▶ [YOUR OBJECTIVE] Copy the result of filtering the entries below for lines that include the string "This".

▶ [INPUT]
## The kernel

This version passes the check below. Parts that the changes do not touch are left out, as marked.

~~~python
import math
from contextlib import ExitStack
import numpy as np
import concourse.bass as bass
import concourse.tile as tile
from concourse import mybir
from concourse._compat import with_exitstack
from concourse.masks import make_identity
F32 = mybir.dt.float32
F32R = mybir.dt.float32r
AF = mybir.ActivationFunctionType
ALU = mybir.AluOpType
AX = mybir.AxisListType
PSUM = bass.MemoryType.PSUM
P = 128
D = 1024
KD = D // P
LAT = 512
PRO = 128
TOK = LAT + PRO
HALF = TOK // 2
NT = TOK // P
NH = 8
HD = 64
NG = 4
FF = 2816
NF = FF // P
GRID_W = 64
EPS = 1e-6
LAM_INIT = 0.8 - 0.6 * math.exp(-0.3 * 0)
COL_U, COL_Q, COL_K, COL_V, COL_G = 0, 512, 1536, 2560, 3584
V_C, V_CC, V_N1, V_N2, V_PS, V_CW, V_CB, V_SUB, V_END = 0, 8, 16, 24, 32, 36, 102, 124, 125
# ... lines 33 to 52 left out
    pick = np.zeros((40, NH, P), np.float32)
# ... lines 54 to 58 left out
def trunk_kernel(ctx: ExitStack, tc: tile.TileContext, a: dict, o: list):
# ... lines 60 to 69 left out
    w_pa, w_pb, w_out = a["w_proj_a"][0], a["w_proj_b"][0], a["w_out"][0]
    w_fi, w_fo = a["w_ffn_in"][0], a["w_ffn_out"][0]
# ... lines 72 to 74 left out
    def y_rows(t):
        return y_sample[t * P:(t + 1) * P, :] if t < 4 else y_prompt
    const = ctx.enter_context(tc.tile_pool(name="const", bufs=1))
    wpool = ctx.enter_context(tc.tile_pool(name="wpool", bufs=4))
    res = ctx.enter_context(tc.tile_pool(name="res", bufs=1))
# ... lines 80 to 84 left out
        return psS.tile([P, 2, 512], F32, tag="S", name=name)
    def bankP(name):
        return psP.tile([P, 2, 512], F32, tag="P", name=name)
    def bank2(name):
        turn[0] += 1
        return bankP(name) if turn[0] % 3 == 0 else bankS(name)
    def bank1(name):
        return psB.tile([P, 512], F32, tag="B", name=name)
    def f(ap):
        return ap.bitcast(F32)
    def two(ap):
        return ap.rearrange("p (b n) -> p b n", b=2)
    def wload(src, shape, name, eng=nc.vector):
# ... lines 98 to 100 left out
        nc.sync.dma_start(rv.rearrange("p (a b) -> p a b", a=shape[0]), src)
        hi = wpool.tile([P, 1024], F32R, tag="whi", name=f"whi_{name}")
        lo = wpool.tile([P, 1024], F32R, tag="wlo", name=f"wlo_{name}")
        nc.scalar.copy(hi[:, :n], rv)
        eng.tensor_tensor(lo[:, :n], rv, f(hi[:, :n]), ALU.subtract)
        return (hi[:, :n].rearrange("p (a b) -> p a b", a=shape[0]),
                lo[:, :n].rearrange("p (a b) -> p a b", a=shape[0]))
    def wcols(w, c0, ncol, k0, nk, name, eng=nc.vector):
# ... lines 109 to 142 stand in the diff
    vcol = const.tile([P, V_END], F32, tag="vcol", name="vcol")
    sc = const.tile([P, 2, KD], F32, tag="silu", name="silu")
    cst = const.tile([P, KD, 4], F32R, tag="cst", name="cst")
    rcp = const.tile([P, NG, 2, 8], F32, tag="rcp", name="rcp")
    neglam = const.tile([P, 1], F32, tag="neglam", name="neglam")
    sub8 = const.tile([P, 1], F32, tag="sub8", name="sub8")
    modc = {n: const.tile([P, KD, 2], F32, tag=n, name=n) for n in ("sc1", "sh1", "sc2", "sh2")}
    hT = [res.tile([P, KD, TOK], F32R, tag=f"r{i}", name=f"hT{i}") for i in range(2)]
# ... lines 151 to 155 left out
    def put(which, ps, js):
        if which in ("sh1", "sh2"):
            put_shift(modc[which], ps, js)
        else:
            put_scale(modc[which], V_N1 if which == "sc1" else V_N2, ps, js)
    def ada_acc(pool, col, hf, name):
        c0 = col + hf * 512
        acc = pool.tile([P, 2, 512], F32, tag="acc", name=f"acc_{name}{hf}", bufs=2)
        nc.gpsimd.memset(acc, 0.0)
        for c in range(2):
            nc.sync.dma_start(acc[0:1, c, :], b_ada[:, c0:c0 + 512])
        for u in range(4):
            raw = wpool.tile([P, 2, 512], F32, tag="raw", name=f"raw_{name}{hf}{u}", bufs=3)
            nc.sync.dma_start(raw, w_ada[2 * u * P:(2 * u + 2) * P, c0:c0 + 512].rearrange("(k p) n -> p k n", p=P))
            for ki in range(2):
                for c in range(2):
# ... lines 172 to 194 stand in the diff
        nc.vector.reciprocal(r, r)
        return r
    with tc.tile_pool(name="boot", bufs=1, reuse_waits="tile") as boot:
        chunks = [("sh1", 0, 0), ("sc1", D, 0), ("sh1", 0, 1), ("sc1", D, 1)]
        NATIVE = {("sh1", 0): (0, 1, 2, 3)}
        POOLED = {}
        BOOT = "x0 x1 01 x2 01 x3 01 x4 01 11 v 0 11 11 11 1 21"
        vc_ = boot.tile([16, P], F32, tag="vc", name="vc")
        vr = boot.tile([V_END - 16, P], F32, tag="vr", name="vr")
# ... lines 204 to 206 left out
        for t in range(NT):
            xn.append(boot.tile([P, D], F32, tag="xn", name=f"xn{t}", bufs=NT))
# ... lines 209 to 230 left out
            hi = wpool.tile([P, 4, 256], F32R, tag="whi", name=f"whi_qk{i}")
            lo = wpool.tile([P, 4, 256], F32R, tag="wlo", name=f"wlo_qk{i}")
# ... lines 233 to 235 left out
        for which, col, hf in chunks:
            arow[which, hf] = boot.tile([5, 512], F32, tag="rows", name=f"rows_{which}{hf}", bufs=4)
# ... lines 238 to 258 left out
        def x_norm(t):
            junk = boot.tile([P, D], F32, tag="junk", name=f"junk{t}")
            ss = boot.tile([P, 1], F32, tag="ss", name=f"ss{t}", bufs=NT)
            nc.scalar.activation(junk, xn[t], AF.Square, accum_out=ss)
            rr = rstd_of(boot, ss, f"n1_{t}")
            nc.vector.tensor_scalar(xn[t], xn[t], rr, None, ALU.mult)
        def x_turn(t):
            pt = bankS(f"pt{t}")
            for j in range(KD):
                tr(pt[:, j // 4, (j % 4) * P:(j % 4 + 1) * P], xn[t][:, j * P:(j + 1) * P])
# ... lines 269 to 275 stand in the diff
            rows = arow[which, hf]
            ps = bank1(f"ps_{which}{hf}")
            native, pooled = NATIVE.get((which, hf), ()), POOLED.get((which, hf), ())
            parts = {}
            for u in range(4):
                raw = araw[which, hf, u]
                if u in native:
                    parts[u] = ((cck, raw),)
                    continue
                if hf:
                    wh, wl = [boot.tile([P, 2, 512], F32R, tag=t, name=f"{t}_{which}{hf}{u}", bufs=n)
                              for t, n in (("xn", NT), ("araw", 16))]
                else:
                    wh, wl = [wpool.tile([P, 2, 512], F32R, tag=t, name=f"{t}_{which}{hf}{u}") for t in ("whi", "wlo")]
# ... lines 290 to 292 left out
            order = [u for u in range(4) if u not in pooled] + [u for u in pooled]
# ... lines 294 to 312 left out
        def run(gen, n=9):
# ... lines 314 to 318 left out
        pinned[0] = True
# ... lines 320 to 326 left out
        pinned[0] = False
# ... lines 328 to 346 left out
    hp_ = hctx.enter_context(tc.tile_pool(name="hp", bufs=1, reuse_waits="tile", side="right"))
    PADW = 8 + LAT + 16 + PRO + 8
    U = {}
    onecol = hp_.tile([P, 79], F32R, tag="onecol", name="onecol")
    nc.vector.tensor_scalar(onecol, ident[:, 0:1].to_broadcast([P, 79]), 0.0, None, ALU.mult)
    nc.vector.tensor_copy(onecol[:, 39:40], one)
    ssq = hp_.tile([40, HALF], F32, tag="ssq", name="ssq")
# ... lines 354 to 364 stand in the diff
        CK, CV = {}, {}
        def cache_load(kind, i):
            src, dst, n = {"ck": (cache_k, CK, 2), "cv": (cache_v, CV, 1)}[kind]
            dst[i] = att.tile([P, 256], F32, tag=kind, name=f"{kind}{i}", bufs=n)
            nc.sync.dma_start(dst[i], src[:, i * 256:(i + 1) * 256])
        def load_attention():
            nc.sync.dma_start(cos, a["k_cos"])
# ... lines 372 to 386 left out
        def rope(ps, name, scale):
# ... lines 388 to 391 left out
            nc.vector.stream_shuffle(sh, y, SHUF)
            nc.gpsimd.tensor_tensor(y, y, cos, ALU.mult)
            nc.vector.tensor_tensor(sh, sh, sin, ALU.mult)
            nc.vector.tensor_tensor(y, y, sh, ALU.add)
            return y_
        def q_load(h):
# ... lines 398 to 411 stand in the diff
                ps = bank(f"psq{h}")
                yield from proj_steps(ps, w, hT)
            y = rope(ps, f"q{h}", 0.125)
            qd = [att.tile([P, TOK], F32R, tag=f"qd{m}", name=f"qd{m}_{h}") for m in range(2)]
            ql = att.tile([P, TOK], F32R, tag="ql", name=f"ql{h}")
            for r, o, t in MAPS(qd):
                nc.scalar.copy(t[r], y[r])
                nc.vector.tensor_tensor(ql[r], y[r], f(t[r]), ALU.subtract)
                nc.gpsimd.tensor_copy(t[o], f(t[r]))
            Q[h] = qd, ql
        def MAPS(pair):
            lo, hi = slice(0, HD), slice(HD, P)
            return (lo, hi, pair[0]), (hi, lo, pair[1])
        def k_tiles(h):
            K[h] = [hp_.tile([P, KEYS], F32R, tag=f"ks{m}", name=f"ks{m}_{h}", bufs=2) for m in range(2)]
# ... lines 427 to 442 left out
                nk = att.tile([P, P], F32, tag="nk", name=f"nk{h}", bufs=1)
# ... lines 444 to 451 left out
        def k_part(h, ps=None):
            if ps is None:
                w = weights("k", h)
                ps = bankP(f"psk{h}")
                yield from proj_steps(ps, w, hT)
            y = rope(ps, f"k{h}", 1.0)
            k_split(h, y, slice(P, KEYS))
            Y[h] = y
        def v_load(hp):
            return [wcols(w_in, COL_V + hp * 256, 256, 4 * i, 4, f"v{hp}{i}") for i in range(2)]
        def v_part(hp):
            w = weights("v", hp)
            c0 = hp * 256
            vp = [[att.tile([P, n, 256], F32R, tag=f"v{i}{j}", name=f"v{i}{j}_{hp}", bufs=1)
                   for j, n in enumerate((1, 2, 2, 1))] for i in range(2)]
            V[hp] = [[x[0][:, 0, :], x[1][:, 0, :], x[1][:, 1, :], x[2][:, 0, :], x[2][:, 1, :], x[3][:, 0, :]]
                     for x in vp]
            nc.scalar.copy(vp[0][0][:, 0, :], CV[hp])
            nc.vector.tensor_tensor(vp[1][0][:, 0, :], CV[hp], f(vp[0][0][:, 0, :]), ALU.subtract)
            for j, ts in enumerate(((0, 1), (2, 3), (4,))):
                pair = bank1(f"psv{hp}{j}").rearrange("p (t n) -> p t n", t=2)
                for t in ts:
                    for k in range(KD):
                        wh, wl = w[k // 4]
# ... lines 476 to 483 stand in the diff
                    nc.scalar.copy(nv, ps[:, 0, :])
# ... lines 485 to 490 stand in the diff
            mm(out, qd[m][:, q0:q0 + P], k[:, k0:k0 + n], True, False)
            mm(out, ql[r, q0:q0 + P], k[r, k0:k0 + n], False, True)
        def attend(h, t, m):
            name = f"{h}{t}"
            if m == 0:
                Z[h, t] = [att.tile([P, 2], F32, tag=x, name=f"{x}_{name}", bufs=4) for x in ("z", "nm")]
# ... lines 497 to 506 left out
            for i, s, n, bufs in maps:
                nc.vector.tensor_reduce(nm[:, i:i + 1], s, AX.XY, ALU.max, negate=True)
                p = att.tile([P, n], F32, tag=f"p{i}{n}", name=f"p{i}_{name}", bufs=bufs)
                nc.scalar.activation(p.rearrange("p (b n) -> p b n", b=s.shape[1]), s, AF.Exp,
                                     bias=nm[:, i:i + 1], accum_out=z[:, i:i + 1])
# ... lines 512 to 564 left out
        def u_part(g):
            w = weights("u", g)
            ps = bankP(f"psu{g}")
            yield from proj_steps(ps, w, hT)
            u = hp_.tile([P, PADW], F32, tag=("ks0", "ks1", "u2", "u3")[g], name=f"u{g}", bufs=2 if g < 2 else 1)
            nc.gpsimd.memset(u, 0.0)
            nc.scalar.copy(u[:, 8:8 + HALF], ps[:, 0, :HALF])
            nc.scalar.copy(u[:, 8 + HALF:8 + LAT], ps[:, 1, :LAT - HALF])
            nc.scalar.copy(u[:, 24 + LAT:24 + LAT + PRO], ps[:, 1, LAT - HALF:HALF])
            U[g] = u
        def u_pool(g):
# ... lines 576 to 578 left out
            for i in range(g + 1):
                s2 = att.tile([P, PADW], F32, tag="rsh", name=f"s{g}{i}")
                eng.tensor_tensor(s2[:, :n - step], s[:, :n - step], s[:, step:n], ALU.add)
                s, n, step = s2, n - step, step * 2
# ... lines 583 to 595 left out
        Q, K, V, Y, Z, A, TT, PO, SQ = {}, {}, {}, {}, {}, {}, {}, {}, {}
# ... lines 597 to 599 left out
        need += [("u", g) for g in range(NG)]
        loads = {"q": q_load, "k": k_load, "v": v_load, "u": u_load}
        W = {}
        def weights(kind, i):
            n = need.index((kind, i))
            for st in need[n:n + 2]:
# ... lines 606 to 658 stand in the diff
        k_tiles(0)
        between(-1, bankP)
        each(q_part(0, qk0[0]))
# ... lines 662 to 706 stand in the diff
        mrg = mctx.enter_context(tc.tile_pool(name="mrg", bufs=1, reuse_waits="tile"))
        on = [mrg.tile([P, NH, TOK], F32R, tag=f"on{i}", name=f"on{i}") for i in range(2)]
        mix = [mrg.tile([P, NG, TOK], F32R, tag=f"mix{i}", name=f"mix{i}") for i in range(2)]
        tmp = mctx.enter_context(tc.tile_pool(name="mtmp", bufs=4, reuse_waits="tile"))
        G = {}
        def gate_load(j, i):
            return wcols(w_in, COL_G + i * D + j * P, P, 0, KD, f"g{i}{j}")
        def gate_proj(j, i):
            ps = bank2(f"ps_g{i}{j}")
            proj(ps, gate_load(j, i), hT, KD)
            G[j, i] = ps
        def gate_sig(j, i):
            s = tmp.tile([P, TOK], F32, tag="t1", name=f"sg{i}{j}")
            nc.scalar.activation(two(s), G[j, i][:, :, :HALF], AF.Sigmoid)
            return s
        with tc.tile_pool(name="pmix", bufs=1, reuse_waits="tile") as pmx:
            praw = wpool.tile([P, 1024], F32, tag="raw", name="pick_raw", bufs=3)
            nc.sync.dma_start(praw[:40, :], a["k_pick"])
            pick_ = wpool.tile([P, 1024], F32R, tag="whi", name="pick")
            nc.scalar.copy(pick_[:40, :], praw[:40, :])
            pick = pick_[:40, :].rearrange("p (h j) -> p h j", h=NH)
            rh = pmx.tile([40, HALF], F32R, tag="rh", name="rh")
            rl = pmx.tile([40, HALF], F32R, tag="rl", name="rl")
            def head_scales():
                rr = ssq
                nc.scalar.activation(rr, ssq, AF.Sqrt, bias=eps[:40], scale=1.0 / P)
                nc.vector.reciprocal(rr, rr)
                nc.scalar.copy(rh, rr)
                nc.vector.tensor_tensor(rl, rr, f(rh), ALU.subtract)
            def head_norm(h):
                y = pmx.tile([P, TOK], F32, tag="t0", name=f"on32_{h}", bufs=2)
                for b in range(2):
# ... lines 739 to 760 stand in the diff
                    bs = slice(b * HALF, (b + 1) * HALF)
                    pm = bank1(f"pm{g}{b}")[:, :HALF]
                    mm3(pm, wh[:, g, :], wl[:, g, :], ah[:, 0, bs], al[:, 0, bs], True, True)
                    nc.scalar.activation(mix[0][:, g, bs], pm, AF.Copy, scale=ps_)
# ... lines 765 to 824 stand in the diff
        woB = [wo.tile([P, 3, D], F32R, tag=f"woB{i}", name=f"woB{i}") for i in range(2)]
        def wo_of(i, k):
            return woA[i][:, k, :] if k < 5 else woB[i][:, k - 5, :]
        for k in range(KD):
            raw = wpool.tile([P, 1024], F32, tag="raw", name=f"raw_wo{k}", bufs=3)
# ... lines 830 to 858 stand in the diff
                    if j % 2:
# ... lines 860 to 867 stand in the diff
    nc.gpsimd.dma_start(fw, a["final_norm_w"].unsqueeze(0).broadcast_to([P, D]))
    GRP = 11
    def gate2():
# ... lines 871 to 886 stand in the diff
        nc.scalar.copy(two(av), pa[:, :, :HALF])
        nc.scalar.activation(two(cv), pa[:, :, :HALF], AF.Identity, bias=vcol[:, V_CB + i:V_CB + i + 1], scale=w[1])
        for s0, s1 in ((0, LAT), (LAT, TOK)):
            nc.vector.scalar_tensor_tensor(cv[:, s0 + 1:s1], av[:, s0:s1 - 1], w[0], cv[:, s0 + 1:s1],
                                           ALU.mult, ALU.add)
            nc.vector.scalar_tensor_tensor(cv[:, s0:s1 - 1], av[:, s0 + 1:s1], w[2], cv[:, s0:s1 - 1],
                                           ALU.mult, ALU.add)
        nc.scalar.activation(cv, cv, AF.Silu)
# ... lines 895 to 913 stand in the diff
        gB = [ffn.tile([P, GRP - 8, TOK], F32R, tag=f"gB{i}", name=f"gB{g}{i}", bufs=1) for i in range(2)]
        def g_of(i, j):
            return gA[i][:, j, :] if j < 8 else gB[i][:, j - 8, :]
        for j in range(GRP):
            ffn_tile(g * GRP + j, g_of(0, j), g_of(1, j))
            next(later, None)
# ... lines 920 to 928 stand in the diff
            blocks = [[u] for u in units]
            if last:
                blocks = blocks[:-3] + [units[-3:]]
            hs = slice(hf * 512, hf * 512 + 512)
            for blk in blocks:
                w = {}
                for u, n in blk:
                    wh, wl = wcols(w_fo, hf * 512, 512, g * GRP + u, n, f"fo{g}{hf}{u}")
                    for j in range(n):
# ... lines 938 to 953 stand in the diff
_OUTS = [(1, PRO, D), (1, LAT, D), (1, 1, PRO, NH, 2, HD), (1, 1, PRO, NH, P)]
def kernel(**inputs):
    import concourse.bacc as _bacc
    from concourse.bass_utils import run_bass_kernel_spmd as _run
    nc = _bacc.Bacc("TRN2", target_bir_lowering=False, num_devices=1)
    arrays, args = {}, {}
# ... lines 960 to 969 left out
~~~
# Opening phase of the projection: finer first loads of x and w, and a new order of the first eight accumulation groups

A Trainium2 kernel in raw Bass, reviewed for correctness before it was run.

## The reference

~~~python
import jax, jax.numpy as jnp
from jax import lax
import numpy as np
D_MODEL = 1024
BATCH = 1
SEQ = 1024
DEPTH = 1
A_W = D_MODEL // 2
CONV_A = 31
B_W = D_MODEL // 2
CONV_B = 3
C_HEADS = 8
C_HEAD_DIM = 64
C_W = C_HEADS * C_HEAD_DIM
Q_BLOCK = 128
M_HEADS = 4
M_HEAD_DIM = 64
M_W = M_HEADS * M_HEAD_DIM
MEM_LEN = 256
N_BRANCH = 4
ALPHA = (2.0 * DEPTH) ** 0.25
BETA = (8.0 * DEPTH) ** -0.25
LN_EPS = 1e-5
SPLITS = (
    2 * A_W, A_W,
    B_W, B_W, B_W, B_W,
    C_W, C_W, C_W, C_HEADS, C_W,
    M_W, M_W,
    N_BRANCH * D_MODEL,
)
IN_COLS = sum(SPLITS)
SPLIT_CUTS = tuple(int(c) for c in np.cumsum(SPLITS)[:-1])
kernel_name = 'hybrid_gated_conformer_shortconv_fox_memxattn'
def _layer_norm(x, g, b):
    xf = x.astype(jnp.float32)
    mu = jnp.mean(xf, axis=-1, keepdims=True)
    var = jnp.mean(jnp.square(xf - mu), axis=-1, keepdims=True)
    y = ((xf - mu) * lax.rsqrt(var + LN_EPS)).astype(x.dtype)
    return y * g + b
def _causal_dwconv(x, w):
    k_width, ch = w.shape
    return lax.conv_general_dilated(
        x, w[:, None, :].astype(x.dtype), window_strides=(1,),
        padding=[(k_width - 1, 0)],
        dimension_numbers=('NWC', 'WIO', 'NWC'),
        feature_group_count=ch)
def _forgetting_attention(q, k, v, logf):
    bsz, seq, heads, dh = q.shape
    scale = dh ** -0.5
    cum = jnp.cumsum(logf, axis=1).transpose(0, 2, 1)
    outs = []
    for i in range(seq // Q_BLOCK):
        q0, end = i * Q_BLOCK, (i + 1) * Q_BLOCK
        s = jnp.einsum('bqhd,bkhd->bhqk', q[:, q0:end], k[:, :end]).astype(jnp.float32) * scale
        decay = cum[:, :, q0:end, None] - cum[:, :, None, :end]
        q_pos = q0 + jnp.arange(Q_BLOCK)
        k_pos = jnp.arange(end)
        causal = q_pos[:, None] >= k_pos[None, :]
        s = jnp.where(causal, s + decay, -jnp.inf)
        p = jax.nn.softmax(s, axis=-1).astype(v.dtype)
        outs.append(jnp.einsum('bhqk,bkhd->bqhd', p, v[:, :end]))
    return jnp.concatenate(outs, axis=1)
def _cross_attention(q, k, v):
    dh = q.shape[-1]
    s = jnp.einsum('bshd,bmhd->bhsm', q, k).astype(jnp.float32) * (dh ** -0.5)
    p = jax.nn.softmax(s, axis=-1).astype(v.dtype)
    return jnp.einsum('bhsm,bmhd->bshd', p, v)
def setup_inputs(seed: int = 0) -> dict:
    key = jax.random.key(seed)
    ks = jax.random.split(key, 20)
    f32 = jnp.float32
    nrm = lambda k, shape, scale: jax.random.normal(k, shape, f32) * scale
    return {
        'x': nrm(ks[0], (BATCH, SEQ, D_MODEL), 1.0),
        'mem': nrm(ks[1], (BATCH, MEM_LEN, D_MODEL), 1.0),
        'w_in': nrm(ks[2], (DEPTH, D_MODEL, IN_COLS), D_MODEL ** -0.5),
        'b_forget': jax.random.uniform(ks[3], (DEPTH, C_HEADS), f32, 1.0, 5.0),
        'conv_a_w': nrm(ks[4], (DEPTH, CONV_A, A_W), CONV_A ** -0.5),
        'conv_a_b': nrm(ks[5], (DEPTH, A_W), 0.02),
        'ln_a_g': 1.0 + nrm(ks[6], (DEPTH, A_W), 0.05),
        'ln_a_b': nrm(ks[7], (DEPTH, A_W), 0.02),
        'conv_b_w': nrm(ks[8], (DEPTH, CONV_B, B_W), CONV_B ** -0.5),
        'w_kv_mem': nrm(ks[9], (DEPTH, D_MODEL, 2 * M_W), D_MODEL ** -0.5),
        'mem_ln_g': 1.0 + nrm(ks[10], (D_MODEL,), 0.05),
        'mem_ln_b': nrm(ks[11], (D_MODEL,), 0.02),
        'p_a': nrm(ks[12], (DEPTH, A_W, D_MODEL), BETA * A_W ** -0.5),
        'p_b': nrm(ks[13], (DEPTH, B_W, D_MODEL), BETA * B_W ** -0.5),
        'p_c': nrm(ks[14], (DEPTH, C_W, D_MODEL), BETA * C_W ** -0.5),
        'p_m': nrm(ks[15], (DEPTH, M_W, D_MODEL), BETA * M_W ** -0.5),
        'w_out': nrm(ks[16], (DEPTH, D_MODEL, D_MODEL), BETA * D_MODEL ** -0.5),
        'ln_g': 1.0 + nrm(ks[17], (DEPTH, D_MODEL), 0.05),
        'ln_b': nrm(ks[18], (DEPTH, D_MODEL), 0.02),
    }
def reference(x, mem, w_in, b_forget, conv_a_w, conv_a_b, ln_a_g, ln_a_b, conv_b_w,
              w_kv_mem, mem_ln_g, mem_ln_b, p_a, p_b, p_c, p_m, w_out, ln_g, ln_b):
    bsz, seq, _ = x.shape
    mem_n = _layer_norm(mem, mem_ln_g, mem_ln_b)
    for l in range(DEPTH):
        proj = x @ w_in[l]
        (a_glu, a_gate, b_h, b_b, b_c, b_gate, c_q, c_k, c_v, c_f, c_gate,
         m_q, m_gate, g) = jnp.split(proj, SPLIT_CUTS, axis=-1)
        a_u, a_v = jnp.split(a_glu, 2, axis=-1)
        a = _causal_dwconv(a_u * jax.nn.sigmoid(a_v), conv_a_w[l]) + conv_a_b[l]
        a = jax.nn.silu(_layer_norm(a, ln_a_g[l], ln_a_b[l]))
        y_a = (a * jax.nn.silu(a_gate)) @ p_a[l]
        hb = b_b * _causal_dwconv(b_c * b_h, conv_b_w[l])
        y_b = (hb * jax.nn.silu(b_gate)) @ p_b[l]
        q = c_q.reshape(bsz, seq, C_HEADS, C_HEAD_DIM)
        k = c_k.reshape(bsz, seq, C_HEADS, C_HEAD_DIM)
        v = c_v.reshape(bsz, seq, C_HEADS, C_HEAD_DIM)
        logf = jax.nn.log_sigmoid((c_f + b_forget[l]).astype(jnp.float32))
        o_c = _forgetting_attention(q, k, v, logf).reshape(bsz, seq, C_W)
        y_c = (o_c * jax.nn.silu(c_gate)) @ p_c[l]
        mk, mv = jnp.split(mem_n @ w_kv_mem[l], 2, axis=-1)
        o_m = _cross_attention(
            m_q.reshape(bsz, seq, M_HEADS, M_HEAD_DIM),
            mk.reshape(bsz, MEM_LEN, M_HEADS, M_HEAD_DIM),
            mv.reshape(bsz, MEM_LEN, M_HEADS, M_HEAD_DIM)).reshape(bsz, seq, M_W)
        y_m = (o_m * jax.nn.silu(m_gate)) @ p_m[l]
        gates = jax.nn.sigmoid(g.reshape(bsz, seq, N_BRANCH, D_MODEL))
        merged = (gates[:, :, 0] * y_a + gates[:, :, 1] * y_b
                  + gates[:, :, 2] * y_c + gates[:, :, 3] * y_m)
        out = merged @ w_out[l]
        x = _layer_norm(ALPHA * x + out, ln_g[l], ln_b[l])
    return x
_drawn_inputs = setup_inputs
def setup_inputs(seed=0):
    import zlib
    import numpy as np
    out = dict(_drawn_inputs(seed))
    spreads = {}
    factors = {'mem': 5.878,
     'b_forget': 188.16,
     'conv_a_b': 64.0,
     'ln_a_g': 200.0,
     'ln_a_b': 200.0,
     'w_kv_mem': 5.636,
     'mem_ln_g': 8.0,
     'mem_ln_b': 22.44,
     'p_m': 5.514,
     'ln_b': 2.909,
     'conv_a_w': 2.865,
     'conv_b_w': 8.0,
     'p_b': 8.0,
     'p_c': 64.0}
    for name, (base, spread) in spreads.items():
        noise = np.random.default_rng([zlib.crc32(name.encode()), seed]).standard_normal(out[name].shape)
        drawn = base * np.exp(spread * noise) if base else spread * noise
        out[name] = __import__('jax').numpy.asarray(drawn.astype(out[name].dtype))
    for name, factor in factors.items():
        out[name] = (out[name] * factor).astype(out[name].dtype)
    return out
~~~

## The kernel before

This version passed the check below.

▶ [RESULT OF THE TASK]
This version passes the check below. Parts that the changes do not touch are left out, as marked.
This version passed the check below.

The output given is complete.